WHAT IS EXPECTED: Every line from the one with "9. New reads" to the one with "11. Does something", including those two, is to be copied exactly; all other lines of the entries below are left out.

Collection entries
# # #

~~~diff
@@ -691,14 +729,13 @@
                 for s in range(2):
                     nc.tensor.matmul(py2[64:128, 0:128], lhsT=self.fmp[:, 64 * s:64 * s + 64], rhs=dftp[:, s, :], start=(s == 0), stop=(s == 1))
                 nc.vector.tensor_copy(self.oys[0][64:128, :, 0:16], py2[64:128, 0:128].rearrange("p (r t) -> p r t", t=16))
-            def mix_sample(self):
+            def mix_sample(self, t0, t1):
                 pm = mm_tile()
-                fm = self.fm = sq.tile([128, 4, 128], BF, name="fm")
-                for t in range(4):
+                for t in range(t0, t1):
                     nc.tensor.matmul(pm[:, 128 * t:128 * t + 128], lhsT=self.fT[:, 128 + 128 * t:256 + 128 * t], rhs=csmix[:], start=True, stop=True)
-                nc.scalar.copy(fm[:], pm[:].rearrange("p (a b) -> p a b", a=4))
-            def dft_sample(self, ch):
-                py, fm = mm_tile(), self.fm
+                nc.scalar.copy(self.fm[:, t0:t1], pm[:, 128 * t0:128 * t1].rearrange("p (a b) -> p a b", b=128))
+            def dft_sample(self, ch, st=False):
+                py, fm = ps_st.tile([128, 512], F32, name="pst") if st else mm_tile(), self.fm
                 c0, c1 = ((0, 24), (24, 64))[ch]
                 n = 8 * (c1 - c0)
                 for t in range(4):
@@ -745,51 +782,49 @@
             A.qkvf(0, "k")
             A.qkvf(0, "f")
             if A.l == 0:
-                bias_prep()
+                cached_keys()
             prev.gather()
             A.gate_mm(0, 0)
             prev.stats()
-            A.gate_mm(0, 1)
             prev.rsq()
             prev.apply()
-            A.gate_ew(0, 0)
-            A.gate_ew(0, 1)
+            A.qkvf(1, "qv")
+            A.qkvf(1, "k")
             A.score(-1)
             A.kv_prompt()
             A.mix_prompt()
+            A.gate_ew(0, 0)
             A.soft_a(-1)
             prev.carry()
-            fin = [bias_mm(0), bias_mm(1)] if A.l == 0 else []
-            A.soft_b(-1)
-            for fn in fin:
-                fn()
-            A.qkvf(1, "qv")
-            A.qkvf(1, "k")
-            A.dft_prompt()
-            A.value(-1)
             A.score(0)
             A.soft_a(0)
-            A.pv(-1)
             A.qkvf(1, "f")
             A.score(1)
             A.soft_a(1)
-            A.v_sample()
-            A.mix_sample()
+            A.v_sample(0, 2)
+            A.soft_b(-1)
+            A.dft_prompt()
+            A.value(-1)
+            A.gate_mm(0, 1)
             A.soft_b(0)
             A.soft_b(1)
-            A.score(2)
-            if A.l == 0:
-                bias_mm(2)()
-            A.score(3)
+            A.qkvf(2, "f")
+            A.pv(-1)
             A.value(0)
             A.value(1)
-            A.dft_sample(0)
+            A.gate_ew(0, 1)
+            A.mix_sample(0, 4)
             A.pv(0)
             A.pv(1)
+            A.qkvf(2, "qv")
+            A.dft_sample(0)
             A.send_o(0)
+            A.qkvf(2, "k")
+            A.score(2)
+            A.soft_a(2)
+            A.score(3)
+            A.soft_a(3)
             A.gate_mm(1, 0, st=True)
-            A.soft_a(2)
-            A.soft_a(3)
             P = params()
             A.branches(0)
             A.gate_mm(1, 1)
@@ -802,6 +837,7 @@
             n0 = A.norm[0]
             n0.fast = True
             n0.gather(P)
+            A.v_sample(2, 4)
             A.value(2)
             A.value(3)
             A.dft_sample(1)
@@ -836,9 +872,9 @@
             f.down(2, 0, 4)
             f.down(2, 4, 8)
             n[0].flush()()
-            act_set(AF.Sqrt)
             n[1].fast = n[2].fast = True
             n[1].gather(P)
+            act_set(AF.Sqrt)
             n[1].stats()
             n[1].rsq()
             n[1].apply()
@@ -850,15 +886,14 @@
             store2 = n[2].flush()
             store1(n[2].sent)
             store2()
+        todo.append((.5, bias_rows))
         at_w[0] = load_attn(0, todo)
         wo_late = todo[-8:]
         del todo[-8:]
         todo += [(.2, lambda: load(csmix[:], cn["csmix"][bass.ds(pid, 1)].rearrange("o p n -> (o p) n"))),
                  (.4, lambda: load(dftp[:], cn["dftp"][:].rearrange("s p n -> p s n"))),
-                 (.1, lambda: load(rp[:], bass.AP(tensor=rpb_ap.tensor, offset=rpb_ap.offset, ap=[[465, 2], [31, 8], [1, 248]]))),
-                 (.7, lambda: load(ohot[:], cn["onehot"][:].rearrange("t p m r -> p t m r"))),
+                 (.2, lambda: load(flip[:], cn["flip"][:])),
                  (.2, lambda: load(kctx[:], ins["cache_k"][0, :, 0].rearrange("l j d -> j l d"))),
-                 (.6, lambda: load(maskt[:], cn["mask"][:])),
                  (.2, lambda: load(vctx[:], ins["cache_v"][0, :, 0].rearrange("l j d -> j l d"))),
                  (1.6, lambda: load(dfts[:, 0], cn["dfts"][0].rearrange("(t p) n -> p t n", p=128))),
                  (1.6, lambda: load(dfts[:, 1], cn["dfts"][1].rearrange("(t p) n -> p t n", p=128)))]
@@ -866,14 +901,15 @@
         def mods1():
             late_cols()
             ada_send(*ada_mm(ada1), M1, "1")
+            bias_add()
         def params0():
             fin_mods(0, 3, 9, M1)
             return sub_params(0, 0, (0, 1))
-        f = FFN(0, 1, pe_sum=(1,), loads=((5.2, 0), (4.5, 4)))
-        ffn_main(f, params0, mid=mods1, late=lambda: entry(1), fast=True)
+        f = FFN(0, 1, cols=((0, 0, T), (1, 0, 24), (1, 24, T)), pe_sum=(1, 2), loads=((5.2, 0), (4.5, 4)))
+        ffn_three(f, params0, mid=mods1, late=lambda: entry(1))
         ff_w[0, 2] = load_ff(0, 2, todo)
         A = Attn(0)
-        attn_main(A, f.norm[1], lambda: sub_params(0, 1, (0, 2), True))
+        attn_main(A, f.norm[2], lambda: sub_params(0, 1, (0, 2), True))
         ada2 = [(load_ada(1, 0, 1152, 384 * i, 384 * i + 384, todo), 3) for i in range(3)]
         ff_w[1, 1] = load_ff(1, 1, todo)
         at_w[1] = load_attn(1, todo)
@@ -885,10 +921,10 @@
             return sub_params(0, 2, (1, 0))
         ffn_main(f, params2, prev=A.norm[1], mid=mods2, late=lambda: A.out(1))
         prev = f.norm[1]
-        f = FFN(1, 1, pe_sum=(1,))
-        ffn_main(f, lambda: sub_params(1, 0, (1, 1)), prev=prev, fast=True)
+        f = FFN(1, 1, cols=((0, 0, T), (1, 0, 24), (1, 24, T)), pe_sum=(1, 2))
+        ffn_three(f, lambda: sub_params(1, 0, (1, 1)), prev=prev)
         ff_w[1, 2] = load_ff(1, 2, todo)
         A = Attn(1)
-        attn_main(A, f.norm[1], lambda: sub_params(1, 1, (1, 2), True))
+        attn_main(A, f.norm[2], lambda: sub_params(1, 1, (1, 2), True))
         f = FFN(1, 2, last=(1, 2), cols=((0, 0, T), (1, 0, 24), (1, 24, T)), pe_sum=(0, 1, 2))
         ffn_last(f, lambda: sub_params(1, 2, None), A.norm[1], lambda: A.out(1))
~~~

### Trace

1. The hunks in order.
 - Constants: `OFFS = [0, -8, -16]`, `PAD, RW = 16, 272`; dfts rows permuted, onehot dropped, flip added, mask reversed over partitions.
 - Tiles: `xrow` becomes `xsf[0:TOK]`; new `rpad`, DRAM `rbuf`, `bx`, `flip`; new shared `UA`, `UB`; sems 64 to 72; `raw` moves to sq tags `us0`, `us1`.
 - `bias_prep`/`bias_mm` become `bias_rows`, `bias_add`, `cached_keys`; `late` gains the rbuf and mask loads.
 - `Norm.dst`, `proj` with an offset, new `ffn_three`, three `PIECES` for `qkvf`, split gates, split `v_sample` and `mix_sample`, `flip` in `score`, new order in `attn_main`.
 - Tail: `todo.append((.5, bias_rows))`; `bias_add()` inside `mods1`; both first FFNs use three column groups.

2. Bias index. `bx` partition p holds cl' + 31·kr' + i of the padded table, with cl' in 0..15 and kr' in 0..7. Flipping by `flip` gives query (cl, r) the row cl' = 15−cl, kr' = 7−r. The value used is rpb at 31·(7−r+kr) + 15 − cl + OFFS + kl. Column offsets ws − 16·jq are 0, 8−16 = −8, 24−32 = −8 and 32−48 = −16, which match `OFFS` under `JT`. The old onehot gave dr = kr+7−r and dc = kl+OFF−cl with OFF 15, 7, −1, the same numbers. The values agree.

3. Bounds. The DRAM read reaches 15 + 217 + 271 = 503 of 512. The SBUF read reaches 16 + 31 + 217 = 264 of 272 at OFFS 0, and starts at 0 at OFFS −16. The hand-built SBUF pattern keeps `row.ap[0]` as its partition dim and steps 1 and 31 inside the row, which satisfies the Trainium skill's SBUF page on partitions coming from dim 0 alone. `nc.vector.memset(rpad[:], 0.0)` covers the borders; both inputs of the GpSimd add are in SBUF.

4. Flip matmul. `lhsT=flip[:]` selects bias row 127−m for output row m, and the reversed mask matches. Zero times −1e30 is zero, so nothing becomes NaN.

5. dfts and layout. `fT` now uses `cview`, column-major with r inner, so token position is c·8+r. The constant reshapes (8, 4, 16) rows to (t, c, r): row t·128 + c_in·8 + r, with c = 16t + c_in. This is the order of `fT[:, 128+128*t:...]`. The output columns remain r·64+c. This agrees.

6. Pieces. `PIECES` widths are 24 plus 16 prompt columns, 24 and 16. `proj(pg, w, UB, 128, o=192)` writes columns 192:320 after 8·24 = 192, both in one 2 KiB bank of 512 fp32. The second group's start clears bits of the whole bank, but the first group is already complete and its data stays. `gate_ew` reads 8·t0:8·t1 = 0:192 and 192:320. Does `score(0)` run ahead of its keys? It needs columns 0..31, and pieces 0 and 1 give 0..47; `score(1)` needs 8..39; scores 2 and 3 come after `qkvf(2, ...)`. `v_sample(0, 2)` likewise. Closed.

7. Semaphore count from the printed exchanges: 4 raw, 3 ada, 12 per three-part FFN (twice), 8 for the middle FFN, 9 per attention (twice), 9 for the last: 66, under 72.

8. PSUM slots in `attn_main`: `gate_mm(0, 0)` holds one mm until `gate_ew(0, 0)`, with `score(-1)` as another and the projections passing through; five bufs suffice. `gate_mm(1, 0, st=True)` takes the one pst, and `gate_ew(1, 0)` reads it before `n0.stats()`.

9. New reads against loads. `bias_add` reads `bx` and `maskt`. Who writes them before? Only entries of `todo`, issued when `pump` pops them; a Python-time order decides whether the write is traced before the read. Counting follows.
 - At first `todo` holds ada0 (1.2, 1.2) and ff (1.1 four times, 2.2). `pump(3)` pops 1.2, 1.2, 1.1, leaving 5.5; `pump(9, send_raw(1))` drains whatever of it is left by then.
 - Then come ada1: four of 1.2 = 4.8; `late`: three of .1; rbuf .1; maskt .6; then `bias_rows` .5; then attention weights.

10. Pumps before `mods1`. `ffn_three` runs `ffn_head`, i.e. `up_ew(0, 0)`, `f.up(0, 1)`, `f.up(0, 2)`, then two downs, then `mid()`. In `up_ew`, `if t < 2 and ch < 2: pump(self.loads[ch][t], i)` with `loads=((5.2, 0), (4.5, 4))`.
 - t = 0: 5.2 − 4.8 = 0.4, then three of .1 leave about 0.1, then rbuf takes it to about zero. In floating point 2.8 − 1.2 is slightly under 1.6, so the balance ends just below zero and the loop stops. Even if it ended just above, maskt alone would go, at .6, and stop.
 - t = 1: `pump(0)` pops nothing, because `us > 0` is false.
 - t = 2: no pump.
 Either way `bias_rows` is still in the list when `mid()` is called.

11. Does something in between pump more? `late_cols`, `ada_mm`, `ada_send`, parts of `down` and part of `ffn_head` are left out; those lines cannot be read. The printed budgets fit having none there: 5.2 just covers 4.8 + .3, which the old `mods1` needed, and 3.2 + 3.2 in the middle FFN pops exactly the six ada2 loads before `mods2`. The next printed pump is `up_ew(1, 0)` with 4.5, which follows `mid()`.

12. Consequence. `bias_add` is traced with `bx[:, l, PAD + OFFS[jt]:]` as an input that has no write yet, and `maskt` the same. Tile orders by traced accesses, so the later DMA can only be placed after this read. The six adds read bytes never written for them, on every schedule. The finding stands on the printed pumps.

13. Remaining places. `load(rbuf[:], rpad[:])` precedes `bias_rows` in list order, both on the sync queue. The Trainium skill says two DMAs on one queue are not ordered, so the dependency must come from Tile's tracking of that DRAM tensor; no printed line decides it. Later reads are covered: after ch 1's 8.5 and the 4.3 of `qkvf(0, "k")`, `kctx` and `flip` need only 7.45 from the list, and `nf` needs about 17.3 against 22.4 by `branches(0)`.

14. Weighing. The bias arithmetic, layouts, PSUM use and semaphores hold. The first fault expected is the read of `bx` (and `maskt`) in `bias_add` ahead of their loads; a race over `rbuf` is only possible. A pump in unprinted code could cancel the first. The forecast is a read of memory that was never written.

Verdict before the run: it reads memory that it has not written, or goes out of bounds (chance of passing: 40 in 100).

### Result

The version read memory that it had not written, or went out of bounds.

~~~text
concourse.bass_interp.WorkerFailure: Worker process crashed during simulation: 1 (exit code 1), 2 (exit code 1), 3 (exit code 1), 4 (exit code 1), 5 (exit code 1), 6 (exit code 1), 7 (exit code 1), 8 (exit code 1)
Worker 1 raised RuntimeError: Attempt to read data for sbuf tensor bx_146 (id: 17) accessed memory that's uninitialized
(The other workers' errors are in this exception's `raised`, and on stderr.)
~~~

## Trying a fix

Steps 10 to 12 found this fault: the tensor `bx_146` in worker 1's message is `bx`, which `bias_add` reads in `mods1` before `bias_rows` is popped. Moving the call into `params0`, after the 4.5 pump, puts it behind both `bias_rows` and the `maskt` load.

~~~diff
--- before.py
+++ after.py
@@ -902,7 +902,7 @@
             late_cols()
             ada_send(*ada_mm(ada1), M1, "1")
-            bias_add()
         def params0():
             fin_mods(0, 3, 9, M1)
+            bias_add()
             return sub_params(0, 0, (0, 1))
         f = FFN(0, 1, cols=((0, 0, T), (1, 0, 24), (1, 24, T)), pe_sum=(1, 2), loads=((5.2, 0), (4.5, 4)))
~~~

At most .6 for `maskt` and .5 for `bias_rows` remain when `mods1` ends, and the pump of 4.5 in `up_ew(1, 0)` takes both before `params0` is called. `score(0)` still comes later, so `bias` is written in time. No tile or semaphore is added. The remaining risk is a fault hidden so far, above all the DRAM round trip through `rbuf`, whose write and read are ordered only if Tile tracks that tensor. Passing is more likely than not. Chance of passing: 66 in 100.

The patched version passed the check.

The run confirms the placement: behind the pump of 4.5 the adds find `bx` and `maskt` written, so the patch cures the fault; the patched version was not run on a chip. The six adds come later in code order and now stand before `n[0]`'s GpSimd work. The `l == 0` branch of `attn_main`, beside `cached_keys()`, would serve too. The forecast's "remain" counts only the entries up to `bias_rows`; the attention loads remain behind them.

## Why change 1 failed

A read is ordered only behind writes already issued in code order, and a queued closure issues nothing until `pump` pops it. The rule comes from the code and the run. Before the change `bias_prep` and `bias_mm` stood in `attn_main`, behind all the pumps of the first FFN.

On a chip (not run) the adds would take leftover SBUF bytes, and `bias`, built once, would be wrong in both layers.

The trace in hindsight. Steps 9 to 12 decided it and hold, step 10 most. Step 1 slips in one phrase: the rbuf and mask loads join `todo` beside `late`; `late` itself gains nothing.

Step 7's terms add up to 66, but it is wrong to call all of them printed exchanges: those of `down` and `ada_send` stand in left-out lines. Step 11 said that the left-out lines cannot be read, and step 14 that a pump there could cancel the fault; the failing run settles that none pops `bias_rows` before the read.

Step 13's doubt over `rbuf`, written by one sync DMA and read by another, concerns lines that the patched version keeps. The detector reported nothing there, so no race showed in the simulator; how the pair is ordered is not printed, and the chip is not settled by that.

# # #

EXERCISE RESPONSE:
9. New reads against loads. `bias_add` reads `bx` and `maskt`. Who writes them before? Only entries of `todo`, issued when `pump` pops them; a Python-time order decides whether the write is traced before the read. Counting follows.
 - At first `todo` holds ada0 (1.2, 1.2) and ff (1.1 four times, 2.2). `pump(3)` pops 1.2, 1.2, 1.1, leaving 5.5; `pump(9, send_raw(1))` drains whatever of it is left by then.
 - Then come ada1: four of 1.2 = 4.8; `late`: three of .1; rbuf .1; maskt .6; then `bias_rows` .5; then attention weights.

10. Pumps before `mods1`. `ffn_three` runs `ffn_head`, i.e. `up_ew(0, 0)`, `f.up(0, 1)`, `f.up(0, 2)`, then two downs, then `mid()`. In `up_ew`, `if t < 2 and ch < 2: pump(self.loads[ch][t], i)` with `loads=((5.2, 0), (4.5, 4))`.
 - t = 0: 5.2 − 4.8 = 0.4, then three of .1 leave about 0.1, then rbuf takes it to about zero. In floating point 2.8 − 1.2 is slightly under 1.6, so the balance ends just below zero and the loop stops. Even if it ended just above, maskt alone would go, at .6, and stop.
 - t = 1: `pump(0)` pops nothing, because `us > 0` is false.
 - t = 2: no pump.
 Either way `bias_rows` is still in the list when `mid()` is called.

11. Does something in between pump more? `late_cols`, `ada_mm`, `ada_send`, parts of `down` and part of `ffn_head` are left out; those lines cannot be read. The printed budgets fit having none there: 5.2 just covers 4.8 + .3, which the old `mods1` needed, and 3.2 + 3.2 in the middle FFN pops exactly the six ada2 loads before `mods2`. The next printed pump is `up_ew(1, 0)` with 4.5, which follows `mid()`.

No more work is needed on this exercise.